Exercise prompt → Every line below that mentions the word "HALF" should be copied out.

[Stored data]
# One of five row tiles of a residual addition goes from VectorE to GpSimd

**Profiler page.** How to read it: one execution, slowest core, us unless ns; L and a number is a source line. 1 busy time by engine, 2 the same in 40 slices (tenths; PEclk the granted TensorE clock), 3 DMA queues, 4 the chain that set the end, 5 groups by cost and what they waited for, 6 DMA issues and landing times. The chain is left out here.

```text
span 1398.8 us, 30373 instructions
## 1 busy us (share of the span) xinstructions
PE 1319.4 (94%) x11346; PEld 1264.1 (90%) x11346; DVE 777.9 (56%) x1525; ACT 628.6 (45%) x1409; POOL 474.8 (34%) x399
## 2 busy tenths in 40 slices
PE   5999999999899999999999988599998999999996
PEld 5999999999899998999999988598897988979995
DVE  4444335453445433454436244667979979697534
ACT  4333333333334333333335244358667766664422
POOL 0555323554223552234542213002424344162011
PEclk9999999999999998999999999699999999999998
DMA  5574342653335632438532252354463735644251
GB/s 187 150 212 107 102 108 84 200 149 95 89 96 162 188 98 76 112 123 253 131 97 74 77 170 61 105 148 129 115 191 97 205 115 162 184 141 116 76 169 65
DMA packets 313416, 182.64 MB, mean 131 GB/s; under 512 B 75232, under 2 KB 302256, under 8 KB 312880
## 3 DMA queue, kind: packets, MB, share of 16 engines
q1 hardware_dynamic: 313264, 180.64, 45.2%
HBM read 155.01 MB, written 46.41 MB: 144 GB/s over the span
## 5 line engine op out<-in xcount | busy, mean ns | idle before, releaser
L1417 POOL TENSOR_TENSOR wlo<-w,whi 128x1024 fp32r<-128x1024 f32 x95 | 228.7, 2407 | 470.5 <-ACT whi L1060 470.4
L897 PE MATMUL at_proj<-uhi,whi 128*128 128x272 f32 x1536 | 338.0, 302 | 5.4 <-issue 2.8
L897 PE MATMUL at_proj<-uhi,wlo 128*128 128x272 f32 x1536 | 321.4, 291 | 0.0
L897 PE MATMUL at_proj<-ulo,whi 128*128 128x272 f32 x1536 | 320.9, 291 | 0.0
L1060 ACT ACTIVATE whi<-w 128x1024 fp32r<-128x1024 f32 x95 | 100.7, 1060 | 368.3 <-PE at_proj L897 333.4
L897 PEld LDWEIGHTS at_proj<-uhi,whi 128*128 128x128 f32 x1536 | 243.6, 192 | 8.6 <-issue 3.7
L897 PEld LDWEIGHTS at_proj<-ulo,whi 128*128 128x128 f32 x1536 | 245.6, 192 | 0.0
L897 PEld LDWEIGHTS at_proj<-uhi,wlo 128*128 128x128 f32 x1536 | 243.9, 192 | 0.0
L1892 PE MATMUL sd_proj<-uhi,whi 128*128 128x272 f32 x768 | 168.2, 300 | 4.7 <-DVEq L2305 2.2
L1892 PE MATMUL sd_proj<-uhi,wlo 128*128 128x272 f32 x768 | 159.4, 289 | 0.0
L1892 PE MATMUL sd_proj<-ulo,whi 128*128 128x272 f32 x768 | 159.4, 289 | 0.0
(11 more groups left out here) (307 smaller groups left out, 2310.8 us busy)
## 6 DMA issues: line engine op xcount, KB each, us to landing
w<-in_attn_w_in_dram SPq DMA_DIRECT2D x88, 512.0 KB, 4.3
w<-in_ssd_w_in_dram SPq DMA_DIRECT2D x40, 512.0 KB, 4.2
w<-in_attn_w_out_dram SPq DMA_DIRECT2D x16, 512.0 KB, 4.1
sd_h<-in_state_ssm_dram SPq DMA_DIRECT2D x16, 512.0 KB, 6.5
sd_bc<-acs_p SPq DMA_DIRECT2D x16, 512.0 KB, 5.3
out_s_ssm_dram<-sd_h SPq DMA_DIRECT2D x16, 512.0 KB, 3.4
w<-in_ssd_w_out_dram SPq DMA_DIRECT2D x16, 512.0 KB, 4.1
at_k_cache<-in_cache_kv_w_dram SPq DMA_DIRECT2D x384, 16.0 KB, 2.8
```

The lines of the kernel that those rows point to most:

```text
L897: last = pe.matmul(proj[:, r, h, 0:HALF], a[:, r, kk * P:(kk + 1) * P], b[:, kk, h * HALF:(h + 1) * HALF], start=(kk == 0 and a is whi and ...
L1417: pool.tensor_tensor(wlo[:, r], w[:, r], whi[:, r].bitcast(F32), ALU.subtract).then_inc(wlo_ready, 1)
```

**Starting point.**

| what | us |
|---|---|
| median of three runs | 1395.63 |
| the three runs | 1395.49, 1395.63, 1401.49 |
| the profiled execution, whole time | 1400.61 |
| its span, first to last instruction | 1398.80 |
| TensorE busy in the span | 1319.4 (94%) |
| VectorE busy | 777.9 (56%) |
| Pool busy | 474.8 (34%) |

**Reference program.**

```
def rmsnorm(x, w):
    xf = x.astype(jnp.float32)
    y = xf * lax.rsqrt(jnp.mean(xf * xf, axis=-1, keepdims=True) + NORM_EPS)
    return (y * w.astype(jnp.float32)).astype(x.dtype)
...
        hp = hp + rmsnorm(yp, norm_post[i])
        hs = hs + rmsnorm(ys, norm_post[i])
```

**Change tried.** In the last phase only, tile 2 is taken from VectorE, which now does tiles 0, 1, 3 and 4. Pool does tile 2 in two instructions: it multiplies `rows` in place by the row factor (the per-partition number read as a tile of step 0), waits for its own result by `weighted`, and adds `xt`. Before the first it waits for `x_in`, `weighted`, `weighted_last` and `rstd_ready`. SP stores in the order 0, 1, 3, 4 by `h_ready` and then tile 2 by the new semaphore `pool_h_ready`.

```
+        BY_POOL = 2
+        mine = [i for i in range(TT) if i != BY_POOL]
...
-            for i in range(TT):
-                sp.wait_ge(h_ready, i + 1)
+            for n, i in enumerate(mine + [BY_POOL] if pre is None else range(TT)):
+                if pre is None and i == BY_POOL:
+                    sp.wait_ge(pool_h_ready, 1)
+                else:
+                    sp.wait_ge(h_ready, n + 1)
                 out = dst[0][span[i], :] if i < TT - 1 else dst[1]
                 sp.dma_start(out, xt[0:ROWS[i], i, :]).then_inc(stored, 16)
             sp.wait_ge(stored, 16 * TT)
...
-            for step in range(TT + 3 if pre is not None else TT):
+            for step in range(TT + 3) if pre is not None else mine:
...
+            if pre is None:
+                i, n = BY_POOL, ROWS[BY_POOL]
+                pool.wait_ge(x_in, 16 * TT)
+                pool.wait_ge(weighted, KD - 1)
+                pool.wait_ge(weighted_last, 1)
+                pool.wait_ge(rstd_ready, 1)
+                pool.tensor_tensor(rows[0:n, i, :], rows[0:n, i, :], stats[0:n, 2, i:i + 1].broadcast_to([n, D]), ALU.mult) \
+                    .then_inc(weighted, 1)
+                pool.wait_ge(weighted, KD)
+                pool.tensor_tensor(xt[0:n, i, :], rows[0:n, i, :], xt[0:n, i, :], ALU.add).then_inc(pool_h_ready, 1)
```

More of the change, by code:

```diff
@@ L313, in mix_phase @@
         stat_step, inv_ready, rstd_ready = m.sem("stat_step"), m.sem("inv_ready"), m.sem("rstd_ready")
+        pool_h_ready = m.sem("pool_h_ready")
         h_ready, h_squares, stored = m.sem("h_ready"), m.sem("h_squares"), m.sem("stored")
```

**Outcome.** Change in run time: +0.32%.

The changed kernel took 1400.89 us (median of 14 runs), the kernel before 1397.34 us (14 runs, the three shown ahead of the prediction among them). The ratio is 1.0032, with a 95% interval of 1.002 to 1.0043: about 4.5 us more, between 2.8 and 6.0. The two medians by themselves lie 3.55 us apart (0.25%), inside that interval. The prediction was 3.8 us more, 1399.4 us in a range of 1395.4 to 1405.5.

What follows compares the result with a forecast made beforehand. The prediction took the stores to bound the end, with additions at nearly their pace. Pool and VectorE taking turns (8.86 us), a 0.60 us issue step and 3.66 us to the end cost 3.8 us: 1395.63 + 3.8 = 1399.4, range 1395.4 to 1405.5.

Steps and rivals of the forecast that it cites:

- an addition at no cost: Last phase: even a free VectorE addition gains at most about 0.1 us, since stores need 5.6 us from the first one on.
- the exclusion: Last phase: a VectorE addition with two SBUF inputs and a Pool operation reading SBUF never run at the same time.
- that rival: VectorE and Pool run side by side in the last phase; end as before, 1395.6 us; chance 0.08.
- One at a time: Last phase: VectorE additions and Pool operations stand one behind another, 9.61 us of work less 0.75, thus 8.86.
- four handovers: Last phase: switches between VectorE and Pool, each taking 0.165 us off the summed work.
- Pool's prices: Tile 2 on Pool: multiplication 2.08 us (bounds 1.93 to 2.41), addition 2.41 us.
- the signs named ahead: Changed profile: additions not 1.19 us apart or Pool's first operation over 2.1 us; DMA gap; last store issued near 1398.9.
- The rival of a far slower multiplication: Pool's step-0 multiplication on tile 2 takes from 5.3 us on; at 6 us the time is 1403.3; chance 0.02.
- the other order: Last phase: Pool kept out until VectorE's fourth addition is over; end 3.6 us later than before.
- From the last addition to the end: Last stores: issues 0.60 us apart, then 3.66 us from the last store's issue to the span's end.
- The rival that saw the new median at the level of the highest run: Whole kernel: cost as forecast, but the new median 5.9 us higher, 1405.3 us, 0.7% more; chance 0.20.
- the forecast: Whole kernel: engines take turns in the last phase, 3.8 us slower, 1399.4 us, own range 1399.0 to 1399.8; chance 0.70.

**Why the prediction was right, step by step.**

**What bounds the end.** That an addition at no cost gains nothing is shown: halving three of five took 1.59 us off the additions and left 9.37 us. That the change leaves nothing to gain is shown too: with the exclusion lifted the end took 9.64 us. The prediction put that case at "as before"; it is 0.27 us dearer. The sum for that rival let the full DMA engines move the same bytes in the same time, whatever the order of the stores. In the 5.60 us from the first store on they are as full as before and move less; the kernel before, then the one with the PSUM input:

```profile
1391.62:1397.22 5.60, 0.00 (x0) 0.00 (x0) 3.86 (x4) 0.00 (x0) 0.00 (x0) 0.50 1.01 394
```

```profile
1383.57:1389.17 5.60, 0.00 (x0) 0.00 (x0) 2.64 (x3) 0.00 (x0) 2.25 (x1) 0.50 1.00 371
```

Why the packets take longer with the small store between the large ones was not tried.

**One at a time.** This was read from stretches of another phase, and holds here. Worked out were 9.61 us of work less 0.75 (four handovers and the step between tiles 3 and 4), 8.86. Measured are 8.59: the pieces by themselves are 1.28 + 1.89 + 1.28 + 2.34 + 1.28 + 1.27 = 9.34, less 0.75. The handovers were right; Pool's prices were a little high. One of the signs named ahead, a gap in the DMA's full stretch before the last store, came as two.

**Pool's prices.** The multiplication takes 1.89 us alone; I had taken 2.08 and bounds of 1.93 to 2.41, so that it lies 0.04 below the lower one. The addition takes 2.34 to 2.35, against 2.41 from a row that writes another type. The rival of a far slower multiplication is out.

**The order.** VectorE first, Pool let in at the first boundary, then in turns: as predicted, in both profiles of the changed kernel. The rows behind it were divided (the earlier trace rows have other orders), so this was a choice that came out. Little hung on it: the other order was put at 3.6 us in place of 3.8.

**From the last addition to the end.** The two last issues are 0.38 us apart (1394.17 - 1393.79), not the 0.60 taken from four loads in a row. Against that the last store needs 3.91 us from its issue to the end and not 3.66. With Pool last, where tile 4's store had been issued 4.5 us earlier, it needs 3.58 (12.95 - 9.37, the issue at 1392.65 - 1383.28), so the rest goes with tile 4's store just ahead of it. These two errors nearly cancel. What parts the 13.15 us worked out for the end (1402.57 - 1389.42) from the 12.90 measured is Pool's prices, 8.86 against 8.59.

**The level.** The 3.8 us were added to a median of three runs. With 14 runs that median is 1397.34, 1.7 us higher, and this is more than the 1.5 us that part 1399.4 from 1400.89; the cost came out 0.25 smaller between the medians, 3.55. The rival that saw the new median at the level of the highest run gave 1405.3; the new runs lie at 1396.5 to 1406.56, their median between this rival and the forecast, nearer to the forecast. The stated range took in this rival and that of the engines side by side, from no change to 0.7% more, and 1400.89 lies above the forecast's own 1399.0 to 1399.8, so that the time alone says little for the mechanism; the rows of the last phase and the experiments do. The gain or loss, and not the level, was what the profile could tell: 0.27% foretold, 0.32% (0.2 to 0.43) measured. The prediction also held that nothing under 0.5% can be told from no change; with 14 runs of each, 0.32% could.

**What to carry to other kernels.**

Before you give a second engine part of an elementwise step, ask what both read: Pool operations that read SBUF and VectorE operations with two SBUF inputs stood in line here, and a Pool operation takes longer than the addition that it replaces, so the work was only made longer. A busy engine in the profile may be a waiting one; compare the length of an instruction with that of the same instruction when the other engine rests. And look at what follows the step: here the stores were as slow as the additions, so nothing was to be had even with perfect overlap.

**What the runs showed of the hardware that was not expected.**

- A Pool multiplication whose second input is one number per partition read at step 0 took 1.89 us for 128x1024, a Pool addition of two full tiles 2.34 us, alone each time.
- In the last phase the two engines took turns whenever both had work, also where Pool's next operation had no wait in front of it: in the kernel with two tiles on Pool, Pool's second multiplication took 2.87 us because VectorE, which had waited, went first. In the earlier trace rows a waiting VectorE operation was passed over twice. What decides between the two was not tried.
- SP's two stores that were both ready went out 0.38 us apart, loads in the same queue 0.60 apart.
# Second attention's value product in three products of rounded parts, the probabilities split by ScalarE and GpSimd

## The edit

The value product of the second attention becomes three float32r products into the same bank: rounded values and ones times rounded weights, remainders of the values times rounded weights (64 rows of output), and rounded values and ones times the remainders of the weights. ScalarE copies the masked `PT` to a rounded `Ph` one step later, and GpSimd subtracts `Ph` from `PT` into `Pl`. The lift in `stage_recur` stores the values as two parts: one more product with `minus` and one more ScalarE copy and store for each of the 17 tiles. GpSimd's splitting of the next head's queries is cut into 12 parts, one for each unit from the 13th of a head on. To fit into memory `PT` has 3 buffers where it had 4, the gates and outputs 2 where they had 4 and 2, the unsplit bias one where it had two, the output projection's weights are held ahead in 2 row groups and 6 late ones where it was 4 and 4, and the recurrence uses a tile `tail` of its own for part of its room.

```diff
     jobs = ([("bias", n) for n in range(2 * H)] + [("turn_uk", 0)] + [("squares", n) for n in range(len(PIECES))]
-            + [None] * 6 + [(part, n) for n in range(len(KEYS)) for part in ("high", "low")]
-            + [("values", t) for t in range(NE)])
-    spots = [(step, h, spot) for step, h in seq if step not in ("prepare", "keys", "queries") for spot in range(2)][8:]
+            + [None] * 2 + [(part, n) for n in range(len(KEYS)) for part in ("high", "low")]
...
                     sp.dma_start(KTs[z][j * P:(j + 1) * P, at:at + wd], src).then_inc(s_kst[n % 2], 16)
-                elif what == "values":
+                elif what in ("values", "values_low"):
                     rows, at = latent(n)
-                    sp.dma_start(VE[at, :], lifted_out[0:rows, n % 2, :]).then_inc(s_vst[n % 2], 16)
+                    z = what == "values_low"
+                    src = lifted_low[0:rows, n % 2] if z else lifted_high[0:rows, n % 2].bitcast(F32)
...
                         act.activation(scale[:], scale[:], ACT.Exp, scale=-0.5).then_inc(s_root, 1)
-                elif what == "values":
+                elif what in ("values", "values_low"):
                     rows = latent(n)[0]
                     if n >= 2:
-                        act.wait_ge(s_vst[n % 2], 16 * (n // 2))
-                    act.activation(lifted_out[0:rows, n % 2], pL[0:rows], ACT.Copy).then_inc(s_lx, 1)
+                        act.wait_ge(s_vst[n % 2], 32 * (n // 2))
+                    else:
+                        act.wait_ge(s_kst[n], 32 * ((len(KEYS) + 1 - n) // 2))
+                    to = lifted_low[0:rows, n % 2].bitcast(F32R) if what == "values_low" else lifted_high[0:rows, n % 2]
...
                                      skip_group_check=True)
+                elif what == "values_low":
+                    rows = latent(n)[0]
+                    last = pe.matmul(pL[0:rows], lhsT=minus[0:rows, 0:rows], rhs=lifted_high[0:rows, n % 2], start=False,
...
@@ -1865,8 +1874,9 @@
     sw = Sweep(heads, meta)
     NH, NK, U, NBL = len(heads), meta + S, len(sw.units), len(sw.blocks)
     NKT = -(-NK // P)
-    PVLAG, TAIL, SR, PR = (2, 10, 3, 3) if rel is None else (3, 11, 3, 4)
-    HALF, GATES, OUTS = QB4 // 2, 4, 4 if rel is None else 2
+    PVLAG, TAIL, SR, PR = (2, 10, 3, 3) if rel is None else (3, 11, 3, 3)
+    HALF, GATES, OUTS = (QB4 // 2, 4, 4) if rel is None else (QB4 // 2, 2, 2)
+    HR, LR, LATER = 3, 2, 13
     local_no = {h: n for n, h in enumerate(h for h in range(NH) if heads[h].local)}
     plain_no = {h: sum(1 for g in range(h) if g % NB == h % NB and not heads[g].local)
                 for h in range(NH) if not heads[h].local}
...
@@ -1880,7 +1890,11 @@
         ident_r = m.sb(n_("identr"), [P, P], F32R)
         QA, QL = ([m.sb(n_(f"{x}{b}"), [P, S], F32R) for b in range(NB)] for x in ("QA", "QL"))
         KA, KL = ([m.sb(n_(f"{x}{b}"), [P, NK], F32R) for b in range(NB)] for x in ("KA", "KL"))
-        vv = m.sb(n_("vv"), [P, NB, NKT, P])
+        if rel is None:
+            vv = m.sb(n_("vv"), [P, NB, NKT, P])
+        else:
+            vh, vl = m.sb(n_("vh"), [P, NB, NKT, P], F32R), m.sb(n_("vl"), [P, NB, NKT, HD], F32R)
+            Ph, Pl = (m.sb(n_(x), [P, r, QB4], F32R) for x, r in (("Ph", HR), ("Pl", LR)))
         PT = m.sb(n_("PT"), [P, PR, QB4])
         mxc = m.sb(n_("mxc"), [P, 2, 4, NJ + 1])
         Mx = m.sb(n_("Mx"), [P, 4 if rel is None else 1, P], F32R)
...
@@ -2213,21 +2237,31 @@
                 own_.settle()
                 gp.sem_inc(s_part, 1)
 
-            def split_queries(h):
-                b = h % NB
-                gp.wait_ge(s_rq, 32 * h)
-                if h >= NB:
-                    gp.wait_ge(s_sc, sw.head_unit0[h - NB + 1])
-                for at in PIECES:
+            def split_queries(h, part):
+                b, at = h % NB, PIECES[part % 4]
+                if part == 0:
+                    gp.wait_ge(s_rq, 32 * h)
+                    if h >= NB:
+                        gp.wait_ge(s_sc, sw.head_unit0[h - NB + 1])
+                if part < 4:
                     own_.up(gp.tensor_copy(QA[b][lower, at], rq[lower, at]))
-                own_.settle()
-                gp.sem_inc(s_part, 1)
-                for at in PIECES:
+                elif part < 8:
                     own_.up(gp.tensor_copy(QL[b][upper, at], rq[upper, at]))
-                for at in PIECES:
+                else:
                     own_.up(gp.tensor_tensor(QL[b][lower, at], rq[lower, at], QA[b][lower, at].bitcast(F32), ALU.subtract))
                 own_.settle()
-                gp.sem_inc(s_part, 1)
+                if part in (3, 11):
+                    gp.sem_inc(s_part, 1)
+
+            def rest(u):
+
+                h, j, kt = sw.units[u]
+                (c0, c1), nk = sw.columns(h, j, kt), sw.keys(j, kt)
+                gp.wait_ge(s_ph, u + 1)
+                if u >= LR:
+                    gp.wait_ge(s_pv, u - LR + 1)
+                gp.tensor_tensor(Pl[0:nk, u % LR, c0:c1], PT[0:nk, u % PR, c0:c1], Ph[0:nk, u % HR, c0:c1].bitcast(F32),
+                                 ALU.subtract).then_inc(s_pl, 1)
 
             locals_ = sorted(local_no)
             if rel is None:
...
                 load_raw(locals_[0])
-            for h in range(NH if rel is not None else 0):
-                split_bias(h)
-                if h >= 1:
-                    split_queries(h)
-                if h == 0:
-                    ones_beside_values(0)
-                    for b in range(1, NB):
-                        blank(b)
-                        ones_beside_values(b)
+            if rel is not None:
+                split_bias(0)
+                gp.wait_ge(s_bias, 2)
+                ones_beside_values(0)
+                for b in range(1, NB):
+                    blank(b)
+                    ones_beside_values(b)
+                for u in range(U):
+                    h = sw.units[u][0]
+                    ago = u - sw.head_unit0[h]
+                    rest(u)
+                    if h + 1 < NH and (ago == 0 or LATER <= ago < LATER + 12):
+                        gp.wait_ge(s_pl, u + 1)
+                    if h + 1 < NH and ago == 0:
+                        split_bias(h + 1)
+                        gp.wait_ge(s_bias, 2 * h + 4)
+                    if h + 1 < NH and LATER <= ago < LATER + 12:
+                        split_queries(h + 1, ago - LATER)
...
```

Answer →
L897: last = pe.matmul(proj[:, r, h, 0:HALF], a[:, r, kk * P:(kk + 1) * P], b[:, kk, h * HALF:(h + 1) * HALF], start=(kk == 0 and a is whi and ...
-    HALF, GATES, OUTS = QB4 // 2, 4, 4 if rel is None else 2
+    HALF, GATES, OUTS = (QB4 // 2, 4, 4) if rel is None else (QB4 // 2, 2, 2)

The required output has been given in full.